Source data
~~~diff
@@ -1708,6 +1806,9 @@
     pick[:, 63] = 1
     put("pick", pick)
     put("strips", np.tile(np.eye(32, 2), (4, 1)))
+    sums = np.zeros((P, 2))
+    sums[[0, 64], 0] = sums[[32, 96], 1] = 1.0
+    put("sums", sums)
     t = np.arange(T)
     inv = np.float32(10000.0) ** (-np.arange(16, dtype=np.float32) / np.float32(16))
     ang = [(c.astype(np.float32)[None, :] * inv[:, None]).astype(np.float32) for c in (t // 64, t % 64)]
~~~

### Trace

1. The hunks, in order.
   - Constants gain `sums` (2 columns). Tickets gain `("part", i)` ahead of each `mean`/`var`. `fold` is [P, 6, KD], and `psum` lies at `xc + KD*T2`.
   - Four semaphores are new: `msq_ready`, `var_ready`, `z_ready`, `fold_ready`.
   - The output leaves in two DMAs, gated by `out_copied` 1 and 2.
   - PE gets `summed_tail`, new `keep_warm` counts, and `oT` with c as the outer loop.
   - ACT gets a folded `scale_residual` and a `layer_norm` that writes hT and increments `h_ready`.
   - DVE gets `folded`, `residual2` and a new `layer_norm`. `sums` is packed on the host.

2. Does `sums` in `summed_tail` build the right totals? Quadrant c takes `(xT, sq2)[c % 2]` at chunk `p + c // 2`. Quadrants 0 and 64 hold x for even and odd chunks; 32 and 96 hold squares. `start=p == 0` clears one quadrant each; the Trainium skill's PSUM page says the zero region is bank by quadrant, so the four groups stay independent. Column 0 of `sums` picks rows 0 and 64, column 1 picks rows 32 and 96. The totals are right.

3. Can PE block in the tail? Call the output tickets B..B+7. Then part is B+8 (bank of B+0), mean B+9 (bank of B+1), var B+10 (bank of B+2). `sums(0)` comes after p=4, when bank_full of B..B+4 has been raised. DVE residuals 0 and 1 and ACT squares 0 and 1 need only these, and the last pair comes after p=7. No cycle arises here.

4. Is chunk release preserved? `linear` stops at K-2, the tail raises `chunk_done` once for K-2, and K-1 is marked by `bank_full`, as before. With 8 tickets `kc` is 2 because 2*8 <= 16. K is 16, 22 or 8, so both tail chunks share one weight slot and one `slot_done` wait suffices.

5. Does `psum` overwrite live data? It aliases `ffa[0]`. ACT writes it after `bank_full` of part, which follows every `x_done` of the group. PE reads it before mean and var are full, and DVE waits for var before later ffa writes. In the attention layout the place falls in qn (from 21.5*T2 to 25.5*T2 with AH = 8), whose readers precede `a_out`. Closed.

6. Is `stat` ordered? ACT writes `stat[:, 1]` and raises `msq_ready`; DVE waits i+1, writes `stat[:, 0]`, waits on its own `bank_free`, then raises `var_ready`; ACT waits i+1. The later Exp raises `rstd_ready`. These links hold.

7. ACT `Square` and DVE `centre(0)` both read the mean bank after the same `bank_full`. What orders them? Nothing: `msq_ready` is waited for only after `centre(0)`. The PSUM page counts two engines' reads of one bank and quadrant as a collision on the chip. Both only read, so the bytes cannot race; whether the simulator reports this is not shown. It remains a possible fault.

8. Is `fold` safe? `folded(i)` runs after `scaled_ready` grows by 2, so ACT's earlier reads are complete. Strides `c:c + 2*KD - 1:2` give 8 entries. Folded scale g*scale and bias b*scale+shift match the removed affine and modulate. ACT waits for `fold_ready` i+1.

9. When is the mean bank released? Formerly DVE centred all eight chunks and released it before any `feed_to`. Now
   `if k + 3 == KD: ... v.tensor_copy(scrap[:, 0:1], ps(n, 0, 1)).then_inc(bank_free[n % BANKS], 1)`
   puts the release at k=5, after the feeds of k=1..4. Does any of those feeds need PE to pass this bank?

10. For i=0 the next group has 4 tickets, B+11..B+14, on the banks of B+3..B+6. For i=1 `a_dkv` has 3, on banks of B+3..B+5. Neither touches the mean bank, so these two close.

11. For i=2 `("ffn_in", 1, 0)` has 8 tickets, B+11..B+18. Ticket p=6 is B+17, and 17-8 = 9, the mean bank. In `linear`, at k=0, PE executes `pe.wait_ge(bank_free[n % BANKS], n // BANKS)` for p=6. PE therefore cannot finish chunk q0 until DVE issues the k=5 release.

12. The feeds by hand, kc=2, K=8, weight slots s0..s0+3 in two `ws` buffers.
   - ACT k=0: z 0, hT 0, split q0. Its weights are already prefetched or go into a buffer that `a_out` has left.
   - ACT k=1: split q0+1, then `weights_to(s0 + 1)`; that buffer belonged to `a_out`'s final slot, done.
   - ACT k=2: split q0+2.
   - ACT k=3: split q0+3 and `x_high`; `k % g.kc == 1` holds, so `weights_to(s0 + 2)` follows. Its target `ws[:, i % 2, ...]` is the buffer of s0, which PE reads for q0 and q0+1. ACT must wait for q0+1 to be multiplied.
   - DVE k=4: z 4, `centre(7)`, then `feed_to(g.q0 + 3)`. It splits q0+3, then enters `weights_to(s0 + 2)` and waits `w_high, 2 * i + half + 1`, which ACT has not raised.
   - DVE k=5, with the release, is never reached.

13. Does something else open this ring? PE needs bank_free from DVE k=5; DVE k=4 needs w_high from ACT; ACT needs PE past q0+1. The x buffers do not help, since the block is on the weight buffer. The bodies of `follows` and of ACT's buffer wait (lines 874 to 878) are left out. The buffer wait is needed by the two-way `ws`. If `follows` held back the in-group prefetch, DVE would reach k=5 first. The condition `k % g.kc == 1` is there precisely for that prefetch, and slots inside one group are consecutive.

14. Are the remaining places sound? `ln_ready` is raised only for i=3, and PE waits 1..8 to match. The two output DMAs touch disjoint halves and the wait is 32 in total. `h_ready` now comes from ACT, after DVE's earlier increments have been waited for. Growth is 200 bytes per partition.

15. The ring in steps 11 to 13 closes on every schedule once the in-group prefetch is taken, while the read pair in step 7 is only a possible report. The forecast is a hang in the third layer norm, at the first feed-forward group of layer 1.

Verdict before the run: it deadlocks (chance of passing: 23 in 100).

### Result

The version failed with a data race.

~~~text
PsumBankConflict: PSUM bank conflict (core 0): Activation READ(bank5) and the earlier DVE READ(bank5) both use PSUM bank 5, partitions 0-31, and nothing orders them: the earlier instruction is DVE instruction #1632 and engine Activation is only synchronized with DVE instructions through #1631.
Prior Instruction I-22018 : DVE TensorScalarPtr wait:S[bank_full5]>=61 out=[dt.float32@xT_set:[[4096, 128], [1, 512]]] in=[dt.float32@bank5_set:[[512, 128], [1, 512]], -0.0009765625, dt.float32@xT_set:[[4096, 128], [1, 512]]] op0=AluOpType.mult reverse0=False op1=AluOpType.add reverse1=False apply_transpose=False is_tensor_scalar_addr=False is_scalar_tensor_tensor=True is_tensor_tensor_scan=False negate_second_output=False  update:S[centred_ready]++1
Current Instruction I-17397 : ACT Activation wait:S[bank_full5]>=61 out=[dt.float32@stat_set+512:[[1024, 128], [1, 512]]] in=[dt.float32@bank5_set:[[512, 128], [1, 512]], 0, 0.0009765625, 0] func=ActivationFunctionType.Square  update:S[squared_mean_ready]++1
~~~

▶ [About this exercise]: Only the lines above from the line containing "13. Does something" through the line containing "14. Are the" should be retyped, exactly and with both ends included.

▶ [Reply to the task]:
13. Does something else open this ring? PE needs bank_free from DVE k=5; DVE k=4 needs w_high from ACT; ACT needs PE past q0+1. The x buffers do not help, since the block is on the weight buffer. The bodies of `follows` and of ACT's buffer wait (lines 874 to 878) are left out. The buffer wait is needed by the two-way `ws`. If `follows` held back the in-group prefetch, DVE would reach k=5 first. The condition `k % g.kc == 1` is there precisely for that prefetch, and slots inside one group are consecutive.

14. Are the remaining places sound? `ln_ready` is raised only for i=3, and PE waits 1..8 to match. The two output DMAs touch disjoint halves and the wait is 32 in total. `h_ready` now comes from ACT, after DVE's earlier increments have been waited for. Growth is 200 bytes per partition.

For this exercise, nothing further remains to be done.